**RECORD SET**:
● ● ●
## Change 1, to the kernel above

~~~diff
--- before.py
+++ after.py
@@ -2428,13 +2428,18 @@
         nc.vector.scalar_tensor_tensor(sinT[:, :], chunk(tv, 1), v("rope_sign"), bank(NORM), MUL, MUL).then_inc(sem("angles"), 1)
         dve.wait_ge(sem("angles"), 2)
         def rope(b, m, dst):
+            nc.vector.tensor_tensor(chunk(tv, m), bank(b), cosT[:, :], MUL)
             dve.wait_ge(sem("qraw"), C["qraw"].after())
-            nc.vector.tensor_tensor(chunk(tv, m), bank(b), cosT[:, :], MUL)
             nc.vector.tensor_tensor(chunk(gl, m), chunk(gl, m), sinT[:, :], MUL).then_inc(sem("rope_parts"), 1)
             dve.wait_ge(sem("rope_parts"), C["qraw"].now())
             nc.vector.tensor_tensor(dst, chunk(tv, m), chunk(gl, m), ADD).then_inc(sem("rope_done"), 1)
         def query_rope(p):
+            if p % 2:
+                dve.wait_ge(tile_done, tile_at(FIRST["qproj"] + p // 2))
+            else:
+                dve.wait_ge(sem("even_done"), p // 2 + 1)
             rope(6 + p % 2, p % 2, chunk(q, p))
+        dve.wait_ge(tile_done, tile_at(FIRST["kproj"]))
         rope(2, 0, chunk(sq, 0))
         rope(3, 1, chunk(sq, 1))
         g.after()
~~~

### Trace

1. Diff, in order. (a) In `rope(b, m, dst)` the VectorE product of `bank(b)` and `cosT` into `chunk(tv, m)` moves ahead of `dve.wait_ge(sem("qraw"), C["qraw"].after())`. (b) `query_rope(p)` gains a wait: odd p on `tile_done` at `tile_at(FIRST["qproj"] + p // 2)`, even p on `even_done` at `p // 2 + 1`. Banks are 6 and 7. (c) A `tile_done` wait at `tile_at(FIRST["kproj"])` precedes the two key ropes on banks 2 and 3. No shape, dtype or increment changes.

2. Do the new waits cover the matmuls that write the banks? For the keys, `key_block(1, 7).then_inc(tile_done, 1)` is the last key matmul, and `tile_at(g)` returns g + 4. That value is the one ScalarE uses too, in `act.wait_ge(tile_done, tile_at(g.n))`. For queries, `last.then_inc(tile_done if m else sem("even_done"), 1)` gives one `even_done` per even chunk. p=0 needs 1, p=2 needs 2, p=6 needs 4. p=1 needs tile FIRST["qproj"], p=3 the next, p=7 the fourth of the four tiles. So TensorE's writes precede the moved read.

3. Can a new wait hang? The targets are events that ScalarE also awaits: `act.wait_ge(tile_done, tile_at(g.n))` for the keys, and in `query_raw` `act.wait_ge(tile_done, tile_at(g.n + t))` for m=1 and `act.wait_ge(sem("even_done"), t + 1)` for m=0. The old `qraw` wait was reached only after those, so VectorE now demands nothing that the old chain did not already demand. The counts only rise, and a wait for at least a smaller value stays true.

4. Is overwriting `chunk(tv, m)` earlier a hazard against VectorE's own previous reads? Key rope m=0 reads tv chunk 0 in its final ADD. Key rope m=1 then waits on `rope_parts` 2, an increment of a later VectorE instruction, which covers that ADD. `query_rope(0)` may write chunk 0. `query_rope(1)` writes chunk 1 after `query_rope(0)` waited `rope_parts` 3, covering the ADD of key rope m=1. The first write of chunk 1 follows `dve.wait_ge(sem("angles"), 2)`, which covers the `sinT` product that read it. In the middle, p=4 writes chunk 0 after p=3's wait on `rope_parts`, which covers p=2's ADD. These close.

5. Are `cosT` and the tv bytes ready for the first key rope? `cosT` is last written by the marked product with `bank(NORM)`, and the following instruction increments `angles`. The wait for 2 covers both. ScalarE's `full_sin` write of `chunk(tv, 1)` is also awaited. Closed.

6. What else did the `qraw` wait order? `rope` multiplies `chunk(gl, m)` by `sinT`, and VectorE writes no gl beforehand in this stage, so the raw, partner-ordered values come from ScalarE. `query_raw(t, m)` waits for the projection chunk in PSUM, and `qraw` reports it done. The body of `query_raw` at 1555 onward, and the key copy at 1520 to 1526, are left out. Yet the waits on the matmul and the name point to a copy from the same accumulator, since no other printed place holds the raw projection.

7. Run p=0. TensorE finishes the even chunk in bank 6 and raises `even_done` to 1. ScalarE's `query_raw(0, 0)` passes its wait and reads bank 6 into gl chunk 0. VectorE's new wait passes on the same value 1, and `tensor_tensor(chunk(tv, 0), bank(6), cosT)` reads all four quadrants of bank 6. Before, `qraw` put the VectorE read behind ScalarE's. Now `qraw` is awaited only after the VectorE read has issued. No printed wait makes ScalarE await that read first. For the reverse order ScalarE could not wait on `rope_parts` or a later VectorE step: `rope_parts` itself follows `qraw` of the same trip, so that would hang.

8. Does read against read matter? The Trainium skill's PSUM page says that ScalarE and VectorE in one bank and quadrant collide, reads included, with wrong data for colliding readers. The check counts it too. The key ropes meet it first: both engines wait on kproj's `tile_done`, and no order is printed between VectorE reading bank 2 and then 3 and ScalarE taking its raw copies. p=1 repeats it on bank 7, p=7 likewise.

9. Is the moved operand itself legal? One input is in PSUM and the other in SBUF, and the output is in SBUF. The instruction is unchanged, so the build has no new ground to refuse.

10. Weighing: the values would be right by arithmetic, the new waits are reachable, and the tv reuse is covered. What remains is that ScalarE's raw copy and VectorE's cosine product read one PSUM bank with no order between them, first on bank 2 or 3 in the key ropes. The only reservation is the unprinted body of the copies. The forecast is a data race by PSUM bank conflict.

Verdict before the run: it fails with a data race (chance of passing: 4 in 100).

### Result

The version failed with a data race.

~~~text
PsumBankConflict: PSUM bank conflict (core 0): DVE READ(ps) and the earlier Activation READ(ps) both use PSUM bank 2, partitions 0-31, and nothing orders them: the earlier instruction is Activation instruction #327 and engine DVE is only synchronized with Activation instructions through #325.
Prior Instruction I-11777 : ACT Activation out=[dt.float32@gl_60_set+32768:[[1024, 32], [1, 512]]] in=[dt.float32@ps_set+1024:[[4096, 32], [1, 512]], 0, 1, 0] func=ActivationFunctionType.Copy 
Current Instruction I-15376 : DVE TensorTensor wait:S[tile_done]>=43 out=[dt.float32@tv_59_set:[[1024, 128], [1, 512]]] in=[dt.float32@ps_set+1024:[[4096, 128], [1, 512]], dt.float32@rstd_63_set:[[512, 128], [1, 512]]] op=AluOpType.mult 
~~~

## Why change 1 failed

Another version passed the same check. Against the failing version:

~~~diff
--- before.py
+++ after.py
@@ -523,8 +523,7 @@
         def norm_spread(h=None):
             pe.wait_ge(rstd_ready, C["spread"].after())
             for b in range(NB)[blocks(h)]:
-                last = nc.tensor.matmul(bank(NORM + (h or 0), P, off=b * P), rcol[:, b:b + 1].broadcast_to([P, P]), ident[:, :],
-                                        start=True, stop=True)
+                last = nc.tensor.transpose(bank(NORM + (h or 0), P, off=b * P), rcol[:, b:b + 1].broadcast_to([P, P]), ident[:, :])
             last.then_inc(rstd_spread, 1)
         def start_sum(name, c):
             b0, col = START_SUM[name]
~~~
● ● ●
**TASK REQUIREMENTS**: The expected result is every line above containing the string "ident".

**ANSWER FOR THIS EXERCISE**:
-                last = nc.tensor.matmul(bank(NORM + (h or 0), P, off=b * P), rcol[:, b:b + 1].broadcast_to([P, P]), ident[:, :],
+                last = nc.tensor.transpose(bank(NORM + (h or 0), P, off=b * P), rcol[:, b:b + 1].broadcast_to([P, P]), ident[:, :])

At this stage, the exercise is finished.